Your goal – Count, in the data that follows, every line with the string "POOL", and give that count as the whole reply.

Data items
━━━━━━━━━━━━━━━━━━━━━━━━━━━━━━
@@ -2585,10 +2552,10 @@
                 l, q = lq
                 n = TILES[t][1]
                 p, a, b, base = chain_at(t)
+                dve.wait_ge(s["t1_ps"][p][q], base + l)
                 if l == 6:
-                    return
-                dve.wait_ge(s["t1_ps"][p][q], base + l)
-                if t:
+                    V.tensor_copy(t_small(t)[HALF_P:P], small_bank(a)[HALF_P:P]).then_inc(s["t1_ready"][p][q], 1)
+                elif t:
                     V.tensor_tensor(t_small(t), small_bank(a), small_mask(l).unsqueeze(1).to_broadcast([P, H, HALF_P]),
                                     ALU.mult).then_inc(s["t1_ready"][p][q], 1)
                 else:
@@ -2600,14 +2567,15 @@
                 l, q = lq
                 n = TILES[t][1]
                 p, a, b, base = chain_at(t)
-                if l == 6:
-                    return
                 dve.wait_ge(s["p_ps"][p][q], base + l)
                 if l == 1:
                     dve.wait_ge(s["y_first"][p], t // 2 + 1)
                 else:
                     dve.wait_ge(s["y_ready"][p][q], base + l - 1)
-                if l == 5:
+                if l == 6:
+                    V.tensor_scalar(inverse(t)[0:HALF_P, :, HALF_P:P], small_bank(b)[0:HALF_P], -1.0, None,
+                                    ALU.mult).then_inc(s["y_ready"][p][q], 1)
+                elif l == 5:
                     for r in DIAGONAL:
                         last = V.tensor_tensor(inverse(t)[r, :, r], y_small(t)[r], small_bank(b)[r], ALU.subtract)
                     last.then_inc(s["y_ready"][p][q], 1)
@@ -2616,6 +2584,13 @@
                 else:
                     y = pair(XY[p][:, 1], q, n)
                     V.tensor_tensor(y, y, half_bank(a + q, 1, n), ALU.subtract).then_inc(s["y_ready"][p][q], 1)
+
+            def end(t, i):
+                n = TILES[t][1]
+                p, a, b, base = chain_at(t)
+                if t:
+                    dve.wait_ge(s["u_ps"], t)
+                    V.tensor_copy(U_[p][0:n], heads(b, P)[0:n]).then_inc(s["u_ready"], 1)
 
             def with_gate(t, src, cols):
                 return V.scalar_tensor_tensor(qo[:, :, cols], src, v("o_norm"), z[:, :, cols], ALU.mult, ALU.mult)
━━━━━━━━━━━━━━━━━━━━━━━━━━━━━━
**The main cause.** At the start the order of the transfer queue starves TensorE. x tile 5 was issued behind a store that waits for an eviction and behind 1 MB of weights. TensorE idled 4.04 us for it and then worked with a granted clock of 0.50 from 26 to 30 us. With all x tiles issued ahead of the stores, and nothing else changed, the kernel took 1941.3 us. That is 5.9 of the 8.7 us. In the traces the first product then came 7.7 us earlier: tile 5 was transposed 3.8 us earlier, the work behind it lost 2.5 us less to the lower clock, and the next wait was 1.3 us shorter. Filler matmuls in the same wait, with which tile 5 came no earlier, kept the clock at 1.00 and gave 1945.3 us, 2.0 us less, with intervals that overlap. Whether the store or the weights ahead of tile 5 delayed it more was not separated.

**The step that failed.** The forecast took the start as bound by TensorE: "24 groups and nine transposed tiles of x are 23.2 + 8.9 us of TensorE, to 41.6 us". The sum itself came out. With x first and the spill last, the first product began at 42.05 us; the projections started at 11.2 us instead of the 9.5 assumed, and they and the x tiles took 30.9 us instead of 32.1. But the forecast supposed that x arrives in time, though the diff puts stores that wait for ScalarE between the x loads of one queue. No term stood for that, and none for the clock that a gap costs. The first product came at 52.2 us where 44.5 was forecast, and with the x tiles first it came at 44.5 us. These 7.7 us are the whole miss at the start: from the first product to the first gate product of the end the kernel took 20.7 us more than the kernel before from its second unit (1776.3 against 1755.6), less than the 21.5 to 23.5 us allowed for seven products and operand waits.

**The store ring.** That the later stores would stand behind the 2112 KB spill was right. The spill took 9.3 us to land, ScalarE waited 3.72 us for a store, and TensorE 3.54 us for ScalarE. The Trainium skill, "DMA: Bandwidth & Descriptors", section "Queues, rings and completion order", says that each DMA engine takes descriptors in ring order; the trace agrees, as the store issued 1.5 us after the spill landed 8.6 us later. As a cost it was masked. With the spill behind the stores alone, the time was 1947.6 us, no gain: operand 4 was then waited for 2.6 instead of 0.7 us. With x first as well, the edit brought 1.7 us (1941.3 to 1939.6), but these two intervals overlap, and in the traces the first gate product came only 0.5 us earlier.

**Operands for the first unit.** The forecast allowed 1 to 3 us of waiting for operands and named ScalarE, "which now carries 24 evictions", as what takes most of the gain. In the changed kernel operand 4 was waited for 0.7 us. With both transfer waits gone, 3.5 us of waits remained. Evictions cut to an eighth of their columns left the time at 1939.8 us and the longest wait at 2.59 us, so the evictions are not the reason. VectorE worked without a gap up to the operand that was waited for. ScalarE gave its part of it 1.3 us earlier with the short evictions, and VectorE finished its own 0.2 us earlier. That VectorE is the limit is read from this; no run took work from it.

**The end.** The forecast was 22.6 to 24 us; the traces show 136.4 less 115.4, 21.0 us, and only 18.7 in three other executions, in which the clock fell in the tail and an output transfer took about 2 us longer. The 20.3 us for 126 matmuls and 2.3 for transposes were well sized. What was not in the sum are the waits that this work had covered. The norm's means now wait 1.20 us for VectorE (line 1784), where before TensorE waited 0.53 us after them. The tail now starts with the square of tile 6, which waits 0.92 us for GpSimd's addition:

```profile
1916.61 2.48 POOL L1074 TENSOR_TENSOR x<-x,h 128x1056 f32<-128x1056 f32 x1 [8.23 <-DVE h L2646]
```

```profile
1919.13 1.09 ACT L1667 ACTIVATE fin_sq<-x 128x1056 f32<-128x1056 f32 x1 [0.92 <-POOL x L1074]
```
━━━━━━━━━━━━━━━━━━━━━━━━━━━━━━
Answer to this task – 2